▸ Exercise aim
Please retype the records below exactly, from the first line down to and including the line with "R(10240, 4, D // 2)".

▸ Record extracts
- - - - - - -

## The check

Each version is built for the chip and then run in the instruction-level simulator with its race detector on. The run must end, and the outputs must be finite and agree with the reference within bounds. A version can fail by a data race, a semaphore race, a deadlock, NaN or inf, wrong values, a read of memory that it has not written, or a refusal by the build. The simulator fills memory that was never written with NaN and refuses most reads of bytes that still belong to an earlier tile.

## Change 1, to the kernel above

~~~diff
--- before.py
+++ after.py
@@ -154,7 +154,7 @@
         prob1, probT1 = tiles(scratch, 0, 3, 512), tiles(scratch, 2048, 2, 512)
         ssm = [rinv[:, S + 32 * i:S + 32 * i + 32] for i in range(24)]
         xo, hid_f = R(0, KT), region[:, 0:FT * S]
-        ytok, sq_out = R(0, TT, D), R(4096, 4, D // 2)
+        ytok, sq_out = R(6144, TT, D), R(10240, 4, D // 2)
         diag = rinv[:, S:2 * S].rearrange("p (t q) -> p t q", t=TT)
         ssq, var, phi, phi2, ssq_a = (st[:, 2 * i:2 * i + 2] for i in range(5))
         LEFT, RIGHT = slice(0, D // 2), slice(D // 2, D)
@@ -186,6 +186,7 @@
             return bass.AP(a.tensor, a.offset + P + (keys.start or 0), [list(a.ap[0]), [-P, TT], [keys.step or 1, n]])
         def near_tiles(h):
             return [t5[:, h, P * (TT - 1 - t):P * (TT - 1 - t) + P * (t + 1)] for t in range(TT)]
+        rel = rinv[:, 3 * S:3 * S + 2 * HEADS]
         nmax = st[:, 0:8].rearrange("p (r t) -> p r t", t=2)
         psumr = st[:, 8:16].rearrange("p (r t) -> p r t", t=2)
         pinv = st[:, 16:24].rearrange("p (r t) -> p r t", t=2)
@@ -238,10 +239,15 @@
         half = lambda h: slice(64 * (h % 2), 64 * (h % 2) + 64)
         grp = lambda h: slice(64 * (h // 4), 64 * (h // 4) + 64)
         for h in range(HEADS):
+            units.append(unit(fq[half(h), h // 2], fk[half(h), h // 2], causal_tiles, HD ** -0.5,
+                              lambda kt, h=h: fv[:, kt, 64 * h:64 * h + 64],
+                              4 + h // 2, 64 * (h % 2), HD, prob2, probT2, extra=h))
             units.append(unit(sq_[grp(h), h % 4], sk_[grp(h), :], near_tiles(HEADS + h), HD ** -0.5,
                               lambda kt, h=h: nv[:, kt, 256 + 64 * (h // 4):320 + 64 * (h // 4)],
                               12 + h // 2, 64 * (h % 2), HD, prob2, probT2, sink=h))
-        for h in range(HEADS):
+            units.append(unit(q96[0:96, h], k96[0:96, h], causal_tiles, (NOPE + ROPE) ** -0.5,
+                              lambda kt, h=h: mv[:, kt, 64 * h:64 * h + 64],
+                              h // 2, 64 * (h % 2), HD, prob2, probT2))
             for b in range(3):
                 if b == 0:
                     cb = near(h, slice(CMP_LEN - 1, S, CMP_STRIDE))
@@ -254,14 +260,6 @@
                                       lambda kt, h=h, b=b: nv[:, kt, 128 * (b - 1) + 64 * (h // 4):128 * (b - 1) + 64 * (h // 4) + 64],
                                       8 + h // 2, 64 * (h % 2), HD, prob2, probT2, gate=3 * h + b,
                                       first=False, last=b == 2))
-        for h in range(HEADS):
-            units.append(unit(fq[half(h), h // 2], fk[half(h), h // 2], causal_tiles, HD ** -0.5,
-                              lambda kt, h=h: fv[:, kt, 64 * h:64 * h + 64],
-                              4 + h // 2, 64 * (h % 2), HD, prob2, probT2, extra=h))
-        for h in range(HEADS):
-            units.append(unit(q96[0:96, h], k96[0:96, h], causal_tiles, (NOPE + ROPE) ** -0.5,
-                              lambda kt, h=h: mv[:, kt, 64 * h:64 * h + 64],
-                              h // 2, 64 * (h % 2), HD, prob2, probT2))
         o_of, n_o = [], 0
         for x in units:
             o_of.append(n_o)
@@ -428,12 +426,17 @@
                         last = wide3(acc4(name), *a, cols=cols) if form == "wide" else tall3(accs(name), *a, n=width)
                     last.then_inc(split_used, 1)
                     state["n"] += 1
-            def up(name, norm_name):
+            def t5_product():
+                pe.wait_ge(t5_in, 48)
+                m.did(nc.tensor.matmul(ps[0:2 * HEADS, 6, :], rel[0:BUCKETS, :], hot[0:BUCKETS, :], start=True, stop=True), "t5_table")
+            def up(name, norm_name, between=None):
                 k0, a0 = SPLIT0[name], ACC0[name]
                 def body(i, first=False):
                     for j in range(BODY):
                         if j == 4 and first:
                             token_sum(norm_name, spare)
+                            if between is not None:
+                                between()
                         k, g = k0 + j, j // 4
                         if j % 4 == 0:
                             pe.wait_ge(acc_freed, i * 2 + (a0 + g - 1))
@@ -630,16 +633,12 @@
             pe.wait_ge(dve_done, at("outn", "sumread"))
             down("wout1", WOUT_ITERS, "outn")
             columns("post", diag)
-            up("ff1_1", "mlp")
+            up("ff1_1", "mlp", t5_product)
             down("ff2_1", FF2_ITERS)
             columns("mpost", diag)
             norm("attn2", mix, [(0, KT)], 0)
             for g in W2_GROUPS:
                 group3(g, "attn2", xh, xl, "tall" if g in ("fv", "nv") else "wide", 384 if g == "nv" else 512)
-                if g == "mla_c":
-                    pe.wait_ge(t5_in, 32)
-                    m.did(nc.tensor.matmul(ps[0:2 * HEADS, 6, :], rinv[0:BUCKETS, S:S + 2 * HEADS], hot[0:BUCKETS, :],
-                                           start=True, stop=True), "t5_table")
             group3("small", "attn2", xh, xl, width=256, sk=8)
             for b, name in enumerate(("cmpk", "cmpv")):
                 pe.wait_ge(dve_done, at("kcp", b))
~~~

- - - - - - -

▸ Exercise output
## The check

Each version is built for the chip and then run in the instruction-level simulator with its race detector on. The run must end, and the outputs must be finite and agree with the reference within bounds. A version can fail by a data race, a semaphore race, a deadlock, NaN or inf, wrong values, a read of memory that it has not written, or a refusal by the build. The simulator fills memory that was never written with NaN and refuses most reads of bytes that still belong to an earlier tile.

## Change 1, to the kernel above

~~~diff
--- before.py
+++ after.py
@@ -154,7 +154,7 @@
         prob1, probT1 = tiles(scratch, 0, 3, 512), tiles(scratch, 2048, 2, 512)
         ssm = [rinv[:, S + 32 * i:S + 32 * i + 32] for i in range(24)]
         xo, hid_f = R(0, KT), region[:, 0:FT * S]
-        ytok, sq_out = R(0, TT, D), R(4096, 4, D // 2)
+        ytok, sq_out = R(6144, TT, D), R(10240, 4, D // 2)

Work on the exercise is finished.